Only one stretch of the data below should be repeated: the lines from the line containing "- Imports and" through the line containing "3. SBUF bytes per partition, rounded to 32.", inclusive, exactly as they are.

** Opening Excerpted records block **

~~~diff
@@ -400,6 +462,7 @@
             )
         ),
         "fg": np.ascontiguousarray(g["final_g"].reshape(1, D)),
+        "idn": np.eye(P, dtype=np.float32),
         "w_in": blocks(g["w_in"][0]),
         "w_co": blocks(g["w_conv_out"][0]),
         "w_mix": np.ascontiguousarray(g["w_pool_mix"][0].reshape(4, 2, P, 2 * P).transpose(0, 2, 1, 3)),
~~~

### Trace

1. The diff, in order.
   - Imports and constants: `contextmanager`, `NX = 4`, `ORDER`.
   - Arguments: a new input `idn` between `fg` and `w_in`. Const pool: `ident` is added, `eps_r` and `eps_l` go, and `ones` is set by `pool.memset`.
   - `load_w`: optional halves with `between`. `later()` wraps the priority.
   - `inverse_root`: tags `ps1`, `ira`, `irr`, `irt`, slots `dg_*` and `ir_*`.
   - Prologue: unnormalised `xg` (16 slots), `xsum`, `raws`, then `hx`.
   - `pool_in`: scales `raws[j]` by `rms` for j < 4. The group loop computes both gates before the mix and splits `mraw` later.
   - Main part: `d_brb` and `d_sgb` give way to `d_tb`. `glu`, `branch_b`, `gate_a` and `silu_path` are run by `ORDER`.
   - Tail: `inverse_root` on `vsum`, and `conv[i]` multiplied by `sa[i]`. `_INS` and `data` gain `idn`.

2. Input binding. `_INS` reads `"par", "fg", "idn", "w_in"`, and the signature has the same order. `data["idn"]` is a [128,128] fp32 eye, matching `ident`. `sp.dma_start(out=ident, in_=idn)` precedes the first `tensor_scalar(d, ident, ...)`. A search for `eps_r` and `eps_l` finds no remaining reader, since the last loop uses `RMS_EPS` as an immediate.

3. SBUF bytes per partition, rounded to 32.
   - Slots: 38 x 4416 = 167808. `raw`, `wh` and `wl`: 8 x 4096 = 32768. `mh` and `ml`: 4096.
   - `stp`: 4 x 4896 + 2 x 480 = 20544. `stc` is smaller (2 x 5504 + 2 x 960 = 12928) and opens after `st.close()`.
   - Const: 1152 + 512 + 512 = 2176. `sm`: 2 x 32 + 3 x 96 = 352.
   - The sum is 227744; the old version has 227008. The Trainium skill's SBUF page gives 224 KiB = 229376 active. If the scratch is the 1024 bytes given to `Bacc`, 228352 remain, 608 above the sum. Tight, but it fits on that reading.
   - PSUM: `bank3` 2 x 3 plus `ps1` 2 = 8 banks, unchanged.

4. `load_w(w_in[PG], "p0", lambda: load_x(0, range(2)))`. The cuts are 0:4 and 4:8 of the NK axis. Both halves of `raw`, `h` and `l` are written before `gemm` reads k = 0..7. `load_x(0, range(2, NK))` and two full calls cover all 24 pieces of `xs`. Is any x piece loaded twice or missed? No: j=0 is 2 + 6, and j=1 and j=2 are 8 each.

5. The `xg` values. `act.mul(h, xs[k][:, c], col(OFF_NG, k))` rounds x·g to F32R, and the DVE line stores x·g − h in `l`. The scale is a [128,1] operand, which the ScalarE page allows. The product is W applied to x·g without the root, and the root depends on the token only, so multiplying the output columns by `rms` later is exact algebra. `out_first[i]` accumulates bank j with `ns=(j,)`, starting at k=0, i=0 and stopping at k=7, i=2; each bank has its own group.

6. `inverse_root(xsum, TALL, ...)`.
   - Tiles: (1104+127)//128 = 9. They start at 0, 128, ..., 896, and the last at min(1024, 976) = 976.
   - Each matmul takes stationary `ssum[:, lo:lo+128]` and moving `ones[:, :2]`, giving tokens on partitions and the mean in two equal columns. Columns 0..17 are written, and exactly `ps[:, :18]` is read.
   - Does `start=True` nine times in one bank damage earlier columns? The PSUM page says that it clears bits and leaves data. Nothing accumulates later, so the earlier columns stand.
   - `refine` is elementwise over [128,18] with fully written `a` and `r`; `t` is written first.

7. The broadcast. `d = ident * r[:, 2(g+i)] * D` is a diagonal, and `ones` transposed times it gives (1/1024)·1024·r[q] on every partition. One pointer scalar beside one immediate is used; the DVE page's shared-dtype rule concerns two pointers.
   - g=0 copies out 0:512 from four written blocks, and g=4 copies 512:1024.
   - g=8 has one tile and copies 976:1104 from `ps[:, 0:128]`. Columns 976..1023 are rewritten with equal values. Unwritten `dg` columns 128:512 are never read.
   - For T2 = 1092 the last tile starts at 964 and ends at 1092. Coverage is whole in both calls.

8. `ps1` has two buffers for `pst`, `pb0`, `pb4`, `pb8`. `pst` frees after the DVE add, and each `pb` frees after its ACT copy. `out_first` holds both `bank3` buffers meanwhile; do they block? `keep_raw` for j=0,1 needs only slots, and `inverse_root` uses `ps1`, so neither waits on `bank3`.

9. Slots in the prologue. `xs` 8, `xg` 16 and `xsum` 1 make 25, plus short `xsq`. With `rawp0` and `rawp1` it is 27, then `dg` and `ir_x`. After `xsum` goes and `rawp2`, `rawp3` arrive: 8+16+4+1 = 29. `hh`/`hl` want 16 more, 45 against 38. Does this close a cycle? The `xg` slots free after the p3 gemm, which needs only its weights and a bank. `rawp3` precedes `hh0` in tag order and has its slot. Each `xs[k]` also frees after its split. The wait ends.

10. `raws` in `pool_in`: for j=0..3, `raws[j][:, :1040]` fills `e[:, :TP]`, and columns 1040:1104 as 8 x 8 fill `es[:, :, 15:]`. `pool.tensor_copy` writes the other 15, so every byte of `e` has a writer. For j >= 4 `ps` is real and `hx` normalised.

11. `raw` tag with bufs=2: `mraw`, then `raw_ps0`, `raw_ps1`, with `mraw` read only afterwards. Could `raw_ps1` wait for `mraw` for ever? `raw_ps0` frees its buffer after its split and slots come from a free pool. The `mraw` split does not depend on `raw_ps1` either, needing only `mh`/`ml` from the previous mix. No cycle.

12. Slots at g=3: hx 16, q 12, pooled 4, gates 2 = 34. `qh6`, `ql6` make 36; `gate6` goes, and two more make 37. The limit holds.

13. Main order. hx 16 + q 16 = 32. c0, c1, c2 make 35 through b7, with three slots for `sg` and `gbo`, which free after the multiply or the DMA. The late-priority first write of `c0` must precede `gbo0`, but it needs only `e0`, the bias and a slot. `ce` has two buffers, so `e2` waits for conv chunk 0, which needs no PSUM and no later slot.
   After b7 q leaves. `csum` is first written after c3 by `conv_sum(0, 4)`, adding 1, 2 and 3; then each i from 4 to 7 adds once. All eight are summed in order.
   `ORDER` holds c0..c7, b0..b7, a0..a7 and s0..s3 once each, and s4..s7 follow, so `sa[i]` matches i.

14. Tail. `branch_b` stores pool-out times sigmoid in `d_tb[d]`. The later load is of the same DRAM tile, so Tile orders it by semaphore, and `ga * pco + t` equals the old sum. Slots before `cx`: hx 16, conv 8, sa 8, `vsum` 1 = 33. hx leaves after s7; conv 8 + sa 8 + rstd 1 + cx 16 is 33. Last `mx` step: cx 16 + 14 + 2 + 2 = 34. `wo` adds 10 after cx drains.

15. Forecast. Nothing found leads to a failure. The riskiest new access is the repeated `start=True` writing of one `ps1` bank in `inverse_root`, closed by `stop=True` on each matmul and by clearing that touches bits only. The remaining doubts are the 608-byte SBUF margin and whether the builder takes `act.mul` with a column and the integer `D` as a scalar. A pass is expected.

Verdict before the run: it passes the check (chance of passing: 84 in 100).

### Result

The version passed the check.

** Closing Excerpted records block **

* Task answer
   - Imports and constants: `contextmanager`, `NX = 4`, `ORDER`.
   - Arguments: a new input `idn` between `fg` and `w_in`. Const pool: `ident` is added, `eps_r` and `eps_l` go, and `ones` is set by `pool.memset`.
   - `load_w`: optional halves with `between`. `later()` wraps the priority.
   - `inverse_root`: tags `ps1`, `ira`, `irr`, `irt`, slots `dg_*` and `ir_*`.
   - Prologue: unnormalised `xg` (16 slots), `xsum`, `raws`, then `hx`.
   - `pool_in`: scales `raws[j]` by `rms` for j < 4. The group loop computes both gates before the mix and splits `mraw` later.
   - Main part: `d_brb` and `d_sgb` give way to `d_tb`. `glu`, `branch_b`, `gate_a` and `silu_path` are run by `ORDER`.
   - Tail: `inverse_root` on `vsum`, and `conv[i]` multiplied by `sa[i]`. `_INS` and `data` gain `idn`.

2. Input binding. `_INS` reads `"par", "fg", "idn", "w_in"`, and the signature has the same order. `data["idn"]` is a [128,128] fp32 eye, matching `ident`. `sp.dma_start(out=ident, in_=idn)` precedes the first `tensor_scalar(d, ident, ...)`. A search for `eps_r` and `eps_l` finds no remaining reader, since the last loop uses `RMS_EPS` as an immediate.

3. SBUF bytes per partition, rounded to 32.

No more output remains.